# [Exercise prompt]
In the entries that follow, find each line with the word "PAIRS" and copy it.

---- Excerpted records

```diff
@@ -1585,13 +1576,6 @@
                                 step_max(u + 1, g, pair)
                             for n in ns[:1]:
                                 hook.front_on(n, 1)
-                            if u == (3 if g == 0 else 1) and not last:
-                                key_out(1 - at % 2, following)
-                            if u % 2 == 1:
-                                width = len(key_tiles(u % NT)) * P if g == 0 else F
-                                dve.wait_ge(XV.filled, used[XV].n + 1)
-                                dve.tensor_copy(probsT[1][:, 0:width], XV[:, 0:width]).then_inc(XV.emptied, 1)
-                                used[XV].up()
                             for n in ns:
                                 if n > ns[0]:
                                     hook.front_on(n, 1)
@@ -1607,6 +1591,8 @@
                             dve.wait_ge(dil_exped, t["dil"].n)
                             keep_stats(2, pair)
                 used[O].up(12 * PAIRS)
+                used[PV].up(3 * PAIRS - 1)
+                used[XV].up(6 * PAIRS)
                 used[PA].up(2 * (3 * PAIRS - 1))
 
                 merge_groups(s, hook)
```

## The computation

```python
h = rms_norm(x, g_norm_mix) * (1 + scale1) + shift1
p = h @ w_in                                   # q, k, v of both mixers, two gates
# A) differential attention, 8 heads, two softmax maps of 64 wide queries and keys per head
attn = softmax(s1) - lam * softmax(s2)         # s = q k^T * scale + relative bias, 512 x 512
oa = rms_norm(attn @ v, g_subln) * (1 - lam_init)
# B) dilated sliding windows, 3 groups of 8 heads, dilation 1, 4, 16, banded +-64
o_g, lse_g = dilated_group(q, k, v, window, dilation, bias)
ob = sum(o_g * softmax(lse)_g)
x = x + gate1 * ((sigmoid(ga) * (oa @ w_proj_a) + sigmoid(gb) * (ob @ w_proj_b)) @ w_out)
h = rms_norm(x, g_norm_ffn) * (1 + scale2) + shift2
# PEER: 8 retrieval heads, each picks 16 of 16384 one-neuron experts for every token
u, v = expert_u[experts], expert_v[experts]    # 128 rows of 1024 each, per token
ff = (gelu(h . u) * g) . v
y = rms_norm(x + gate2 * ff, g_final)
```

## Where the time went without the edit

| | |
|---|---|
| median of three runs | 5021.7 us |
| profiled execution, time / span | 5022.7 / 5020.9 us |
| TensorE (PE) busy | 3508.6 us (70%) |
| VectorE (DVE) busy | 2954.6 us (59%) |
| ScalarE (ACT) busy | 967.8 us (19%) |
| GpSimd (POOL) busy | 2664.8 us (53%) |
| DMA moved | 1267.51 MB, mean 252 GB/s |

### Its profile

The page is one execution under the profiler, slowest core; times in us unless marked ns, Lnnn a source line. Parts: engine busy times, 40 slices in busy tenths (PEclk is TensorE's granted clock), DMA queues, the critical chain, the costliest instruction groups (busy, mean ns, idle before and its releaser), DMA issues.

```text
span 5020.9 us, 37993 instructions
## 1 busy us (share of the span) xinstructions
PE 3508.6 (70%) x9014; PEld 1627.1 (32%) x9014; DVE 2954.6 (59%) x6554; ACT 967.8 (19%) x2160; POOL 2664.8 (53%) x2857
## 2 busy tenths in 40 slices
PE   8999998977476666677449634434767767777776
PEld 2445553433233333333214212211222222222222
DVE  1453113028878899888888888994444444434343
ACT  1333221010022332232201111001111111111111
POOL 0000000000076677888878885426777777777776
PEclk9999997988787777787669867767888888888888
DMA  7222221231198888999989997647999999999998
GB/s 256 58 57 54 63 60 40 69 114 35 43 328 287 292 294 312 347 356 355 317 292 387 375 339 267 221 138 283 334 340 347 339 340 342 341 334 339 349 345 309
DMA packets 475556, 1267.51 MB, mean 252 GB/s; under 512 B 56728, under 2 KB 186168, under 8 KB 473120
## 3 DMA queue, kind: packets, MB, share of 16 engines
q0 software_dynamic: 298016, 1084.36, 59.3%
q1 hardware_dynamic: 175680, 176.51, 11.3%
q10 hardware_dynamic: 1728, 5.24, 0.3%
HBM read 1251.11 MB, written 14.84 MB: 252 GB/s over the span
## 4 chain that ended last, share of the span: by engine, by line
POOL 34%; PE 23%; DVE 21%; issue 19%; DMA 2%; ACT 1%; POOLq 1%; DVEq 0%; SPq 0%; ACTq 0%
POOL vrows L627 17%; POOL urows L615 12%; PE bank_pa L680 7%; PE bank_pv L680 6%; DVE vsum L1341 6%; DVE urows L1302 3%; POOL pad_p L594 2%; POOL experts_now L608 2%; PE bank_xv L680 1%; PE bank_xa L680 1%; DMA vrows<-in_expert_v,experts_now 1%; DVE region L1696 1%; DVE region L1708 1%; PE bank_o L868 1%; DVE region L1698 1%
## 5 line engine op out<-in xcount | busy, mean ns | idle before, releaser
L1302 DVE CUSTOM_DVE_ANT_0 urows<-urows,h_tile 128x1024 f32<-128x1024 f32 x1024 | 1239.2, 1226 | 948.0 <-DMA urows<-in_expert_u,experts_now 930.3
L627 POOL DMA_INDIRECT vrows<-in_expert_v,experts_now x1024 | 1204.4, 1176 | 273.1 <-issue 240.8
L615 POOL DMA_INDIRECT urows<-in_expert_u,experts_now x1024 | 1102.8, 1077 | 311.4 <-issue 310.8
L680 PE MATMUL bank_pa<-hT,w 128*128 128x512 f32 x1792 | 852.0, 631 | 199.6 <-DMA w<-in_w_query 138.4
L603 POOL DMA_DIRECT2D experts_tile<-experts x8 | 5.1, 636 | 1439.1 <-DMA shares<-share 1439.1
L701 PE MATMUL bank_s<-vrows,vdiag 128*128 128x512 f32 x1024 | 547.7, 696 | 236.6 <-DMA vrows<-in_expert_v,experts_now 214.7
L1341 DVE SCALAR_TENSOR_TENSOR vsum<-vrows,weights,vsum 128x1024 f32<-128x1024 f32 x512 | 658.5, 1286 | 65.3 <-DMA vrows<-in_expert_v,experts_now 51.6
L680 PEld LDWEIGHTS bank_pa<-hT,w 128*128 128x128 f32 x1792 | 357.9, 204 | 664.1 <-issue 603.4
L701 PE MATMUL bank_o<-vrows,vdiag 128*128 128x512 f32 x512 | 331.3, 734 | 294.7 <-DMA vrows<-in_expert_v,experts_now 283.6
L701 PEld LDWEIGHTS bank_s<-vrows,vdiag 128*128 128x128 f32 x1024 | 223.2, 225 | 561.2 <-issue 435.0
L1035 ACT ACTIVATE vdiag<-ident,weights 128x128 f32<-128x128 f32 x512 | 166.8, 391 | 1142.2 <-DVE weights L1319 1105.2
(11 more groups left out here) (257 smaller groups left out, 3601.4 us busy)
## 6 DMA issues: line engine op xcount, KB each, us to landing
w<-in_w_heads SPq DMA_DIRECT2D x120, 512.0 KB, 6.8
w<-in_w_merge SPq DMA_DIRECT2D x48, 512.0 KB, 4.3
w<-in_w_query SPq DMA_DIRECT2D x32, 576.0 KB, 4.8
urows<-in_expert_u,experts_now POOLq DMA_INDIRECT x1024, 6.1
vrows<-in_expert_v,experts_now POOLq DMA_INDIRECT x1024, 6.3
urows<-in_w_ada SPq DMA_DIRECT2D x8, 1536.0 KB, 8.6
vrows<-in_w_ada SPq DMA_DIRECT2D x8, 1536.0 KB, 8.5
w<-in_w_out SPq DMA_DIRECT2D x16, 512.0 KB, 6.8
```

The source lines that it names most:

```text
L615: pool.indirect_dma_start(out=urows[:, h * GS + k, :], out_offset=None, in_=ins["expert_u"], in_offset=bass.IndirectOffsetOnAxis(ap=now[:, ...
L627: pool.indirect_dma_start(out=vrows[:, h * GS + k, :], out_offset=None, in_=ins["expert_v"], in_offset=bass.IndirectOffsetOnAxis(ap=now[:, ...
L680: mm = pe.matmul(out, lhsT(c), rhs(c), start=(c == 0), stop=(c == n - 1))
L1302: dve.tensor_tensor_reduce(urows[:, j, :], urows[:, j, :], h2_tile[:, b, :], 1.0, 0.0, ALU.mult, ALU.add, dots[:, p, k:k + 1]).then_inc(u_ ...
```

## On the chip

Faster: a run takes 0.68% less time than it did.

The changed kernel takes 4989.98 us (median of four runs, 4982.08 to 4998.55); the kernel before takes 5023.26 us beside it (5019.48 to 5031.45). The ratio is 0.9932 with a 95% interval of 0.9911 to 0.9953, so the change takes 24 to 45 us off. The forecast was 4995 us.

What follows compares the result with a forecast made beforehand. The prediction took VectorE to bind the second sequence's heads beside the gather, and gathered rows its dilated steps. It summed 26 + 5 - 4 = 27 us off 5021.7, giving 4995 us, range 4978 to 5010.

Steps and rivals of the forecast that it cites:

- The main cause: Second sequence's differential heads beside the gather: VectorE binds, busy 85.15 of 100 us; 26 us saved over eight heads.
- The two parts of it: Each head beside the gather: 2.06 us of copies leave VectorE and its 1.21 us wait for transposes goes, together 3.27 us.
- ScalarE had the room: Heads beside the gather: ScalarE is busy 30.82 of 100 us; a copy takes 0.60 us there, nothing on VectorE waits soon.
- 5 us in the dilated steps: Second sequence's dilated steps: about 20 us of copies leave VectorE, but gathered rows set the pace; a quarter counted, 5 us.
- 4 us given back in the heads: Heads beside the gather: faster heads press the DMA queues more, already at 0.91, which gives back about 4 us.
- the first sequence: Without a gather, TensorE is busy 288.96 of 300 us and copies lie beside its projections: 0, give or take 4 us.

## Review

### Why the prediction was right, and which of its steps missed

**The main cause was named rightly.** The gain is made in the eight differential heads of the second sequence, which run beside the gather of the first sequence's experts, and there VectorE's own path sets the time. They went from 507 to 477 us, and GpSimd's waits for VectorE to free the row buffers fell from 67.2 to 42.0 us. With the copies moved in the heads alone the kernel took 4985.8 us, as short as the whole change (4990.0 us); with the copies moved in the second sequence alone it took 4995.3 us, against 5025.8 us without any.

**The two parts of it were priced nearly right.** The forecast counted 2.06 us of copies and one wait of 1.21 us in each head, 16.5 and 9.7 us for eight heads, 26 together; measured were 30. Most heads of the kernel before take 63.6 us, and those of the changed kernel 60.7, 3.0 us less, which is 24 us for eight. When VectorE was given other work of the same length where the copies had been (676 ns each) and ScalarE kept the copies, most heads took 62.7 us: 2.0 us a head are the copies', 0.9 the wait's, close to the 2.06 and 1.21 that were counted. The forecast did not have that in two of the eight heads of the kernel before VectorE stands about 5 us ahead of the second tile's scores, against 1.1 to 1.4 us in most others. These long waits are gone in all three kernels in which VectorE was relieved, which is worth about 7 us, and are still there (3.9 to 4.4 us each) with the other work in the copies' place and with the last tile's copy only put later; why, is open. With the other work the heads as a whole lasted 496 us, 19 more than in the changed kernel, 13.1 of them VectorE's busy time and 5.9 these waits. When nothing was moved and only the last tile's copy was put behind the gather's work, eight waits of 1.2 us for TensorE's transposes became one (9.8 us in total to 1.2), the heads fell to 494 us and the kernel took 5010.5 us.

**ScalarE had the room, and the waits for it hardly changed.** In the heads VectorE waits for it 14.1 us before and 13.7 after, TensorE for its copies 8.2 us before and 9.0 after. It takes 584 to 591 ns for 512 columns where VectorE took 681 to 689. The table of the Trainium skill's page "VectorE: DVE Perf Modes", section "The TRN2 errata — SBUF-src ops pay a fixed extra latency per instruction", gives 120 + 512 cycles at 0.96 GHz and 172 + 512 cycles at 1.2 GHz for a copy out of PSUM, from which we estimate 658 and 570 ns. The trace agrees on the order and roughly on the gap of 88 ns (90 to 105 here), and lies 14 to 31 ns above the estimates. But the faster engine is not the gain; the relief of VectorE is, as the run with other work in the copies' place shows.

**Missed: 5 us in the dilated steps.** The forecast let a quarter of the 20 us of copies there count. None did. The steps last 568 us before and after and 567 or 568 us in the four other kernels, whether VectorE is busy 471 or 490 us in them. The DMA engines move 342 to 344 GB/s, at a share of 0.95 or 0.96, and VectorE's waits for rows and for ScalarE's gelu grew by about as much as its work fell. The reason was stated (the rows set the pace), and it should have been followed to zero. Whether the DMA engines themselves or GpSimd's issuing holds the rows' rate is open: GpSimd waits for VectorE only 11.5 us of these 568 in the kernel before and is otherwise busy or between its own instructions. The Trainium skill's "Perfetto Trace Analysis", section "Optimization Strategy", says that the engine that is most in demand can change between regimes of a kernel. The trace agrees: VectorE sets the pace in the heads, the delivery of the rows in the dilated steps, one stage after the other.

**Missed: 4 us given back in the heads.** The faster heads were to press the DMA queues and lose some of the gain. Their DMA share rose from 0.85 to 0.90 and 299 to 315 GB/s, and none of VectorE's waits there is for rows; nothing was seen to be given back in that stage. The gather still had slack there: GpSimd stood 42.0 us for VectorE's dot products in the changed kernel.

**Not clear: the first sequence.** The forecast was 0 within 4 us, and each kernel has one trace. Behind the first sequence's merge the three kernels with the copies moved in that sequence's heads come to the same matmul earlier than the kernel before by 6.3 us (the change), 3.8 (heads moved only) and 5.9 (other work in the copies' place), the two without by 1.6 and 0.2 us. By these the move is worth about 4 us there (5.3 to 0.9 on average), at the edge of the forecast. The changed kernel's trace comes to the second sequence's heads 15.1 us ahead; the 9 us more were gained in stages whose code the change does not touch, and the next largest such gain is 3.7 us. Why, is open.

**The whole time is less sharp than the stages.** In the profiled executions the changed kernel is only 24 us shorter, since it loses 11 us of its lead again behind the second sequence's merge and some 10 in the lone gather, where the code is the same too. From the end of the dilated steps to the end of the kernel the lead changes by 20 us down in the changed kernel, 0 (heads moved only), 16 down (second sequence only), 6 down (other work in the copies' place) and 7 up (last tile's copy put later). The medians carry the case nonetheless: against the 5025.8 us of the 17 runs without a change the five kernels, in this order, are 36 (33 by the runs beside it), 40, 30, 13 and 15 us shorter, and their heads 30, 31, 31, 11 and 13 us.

--------

# [Result for this exercise]
                 used[O].up(12 * PAIRS)
+                used[PV].up(3 * PAIRS - 1)
+                used[XV].up(6 * PAIRS)
                 used[PA].up(2 * (3 * PAIRS - 1))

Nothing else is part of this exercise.